* **THE TASK**
From the records that follow, copy every line in which "DEPTH" appears.

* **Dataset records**
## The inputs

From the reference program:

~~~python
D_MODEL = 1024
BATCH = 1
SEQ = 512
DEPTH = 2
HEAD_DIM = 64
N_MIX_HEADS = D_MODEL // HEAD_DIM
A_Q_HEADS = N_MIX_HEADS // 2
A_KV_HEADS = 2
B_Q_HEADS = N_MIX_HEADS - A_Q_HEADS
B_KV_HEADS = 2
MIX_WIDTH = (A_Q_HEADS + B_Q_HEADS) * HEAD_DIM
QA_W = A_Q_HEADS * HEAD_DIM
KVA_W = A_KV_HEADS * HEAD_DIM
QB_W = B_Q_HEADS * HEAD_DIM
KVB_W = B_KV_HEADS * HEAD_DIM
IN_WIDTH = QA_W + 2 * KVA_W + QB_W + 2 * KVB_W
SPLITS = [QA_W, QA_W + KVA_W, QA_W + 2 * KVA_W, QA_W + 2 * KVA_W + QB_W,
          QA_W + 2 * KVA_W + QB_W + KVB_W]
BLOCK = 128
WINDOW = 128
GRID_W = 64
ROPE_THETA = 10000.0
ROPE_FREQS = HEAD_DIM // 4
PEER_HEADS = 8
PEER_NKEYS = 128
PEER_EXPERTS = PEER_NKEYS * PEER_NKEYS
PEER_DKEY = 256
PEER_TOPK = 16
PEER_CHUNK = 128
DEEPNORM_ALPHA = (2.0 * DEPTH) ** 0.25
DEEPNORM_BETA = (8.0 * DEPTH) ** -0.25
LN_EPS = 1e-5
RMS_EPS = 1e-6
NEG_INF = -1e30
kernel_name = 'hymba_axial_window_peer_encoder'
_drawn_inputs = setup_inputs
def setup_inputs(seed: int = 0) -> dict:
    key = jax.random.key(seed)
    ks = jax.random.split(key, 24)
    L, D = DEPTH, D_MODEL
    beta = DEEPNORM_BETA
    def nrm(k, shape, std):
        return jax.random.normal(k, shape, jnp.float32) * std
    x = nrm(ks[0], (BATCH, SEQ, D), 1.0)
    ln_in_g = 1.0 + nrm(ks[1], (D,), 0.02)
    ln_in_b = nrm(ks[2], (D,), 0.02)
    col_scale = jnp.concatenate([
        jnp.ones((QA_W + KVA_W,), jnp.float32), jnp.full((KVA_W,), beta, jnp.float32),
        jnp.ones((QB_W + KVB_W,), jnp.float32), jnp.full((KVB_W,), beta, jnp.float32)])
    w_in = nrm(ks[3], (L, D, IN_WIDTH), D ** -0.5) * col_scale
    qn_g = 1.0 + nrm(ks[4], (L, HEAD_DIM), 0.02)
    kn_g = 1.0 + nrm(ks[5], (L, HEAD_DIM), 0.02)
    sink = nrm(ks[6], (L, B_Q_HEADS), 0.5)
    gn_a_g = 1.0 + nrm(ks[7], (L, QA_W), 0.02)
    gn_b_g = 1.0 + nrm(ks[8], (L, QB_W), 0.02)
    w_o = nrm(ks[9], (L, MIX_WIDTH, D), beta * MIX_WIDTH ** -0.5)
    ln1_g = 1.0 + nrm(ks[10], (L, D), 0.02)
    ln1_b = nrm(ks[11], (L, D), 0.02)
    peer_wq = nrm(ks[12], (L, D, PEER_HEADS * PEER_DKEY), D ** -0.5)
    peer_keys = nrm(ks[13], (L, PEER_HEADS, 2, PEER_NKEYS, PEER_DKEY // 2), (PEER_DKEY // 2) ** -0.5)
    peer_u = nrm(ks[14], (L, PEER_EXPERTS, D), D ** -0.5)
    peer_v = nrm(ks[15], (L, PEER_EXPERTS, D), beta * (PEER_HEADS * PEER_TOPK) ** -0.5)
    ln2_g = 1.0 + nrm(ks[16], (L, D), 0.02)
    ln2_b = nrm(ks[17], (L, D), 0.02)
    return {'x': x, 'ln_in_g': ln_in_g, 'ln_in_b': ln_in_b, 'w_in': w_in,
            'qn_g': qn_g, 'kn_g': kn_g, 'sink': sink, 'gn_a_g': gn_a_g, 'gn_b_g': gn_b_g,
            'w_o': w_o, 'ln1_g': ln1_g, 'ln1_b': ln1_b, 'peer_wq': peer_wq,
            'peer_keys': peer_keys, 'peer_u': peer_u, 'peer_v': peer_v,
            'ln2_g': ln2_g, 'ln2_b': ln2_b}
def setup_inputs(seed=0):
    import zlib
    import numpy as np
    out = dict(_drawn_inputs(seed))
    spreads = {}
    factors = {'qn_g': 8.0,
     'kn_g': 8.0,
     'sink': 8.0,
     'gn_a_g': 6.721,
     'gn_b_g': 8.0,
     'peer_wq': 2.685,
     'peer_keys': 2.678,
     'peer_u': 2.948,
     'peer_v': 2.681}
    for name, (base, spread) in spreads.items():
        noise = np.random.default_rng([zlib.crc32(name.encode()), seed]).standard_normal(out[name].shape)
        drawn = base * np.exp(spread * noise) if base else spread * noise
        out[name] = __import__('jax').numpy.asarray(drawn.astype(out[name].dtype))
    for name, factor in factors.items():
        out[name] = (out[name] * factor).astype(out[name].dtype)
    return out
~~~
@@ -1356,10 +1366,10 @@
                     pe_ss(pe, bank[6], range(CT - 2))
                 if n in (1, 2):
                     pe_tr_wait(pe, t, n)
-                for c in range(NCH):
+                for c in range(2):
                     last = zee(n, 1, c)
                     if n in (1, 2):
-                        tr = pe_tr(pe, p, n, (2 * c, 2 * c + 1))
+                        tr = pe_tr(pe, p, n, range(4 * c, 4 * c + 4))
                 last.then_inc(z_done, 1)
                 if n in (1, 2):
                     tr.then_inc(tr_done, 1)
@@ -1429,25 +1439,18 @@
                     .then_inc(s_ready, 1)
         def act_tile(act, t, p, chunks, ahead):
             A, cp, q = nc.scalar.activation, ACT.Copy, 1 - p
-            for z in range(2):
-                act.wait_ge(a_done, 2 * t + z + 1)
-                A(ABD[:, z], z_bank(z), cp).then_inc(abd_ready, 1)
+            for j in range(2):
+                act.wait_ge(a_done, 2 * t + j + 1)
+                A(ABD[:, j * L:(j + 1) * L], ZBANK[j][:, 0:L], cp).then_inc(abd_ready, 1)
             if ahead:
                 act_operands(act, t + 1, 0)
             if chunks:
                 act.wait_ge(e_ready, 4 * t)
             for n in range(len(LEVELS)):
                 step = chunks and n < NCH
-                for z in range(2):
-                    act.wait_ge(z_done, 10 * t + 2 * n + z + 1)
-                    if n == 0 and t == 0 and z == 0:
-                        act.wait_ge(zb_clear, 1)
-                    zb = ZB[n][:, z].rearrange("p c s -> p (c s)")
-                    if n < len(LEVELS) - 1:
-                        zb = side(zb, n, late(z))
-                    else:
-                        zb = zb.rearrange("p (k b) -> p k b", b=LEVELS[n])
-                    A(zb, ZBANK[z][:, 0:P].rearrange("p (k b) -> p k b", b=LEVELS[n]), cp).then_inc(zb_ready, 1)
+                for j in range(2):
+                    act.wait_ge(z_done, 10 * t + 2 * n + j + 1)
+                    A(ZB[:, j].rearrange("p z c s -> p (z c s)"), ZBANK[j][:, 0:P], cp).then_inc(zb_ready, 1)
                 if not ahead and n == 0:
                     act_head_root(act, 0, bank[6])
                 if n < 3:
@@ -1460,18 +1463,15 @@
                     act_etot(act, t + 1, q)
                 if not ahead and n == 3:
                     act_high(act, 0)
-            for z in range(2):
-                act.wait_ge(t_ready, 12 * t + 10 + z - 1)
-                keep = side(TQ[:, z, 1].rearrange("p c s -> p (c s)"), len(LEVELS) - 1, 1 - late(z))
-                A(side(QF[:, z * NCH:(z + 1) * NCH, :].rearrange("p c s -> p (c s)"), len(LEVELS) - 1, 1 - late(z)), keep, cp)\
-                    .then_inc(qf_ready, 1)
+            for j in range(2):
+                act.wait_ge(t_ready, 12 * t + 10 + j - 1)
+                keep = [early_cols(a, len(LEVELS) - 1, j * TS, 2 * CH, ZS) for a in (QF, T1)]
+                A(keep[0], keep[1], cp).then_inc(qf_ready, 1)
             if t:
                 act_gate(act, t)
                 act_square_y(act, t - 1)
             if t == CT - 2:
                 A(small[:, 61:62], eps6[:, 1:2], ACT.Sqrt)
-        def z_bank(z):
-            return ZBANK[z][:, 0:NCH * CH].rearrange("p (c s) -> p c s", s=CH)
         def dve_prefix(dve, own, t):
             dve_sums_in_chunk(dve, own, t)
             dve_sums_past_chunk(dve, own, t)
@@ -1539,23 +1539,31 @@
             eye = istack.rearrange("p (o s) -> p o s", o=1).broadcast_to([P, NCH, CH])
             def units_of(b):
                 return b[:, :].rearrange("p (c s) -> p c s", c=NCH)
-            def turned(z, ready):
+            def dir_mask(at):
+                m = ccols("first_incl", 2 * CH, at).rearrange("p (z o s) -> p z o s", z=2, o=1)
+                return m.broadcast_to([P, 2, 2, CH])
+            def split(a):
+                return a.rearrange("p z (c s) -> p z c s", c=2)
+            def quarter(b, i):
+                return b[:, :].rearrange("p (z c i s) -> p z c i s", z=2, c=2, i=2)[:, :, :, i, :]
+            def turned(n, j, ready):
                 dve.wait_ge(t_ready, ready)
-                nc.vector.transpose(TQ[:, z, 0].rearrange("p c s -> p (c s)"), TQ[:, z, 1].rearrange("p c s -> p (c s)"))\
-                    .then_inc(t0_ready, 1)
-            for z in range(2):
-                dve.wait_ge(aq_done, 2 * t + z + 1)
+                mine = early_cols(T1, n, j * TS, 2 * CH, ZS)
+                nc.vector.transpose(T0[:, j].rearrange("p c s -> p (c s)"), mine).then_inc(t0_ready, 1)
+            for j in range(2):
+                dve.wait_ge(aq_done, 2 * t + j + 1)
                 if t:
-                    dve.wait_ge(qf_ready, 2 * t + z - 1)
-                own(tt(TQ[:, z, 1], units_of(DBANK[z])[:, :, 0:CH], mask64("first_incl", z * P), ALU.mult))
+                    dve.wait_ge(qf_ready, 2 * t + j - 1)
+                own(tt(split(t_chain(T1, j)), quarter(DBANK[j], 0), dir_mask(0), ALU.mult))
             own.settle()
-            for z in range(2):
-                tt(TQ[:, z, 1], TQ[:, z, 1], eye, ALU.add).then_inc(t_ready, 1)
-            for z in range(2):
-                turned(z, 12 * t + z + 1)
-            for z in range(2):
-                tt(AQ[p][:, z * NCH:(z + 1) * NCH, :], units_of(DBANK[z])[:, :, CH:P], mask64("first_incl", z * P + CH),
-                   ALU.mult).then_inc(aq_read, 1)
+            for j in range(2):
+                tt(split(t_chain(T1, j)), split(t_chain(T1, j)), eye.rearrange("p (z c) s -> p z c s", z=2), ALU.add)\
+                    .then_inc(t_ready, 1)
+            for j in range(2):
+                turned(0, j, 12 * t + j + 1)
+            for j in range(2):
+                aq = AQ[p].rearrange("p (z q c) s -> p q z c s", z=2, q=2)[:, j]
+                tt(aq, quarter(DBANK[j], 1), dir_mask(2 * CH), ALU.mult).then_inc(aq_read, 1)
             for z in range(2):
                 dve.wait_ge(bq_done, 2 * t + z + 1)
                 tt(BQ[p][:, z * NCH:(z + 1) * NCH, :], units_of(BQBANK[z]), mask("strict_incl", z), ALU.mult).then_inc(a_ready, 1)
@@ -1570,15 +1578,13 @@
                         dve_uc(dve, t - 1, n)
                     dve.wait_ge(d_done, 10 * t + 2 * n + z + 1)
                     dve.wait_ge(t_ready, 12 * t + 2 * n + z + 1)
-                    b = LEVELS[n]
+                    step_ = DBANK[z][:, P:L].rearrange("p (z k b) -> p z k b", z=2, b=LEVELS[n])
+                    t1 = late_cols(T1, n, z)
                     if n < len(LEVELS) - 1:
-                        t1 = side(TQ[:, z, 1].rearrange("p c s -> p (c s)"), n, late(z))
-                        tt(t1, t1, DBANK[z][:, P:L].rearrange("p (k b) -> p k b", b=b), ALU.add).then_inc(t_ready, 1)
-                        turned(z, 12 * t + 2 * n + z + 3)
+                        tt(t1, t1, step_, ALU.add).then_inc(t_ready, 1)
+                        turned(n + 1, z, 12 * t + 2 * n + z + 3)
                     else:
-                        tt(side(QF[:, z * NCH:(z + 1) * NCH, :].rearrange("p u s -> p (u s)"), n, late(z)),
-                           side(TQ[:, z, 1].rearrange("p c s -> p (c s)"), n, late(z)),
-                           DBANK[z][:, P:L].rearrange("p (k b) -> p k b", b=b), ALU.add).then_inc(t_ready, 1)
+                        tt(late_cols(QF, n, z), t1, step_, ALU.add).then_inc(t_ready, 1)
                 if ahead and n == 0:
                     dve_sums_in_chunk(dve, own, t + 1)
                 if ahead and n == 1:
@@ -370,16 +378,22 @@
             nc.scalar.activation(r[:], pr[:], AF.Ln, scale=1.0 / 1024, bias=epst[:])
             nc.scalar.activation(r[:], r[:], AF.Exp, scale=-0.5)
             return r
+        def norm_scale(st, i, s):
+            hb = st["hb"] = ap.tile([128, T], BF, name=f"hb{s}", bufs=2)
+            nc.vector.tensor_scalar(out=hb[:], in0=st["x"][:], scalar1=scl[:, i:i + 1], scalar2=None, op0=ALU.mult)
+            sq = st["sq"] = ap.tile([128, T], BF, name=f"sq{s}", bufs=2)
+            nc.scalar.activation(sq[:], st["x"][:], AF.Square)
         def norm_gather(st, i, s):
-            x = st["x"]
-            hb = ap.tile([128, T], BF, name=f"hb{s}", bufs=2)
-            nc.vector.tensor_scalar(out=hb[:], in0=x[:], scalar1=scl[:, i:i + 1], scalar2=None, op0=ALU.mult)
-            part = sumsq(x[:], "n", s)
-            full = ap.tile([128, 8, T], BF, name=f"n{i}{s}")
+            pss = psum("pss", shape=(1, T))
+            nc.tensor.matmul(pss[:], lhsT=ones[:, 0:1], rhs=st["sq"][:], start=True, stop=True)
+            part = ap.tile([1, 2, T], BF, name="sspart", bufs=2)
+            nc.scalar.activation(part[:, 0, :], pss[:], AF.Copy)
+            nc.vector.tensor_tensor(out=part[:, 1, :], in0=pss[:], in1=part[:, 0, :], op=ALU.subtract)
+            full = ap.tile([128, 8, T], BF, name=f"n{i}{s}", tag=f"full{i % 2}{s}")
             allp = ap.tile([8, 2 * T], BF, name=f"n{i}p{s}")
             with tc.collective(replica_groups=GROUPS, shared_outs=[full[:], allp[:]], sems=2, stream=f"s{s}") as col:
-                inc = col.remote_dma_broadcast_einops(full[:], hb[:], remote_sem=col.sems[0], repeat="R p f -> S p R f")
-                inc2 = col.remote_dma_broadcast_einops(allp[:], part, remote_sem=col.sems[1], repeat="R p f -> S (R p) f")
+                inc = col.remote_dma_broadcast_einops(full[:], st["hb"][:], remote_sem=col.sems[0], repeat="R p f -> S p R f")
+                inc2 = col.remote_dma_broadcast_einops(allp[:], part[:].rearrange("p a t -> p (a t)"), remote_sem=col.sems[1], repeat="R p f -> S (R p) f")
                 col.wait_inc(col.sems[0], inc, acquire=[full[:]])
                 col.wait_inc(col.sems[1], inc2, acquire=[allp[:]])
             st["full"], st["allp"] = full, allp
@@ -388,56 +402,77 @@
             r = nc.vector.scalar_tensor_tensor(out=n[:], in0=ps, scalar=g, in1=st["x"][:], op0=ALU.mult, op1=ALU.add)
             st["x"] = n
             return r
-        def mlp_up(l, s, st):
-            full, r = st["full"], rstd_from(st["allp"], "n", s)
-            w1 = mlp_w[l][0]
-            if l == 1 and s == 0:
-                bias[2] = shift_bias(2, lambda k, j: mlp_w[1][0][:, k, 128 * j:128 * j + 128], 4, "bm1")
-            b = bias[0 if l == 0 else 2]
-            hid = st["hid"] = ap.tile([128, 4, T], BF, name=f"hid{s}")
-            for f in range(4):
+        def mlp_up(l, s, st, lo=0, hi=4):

* **RESULT OF THIS EXERCISE**
DEPTH = 2
DEEPNORM_ALPHA = (2.0 * DEPTH) ** 0.25
DEEPNORM_BETA = (8.0 * DEPTH) ** -0.25
    L, D = DEPTH, D_MODEL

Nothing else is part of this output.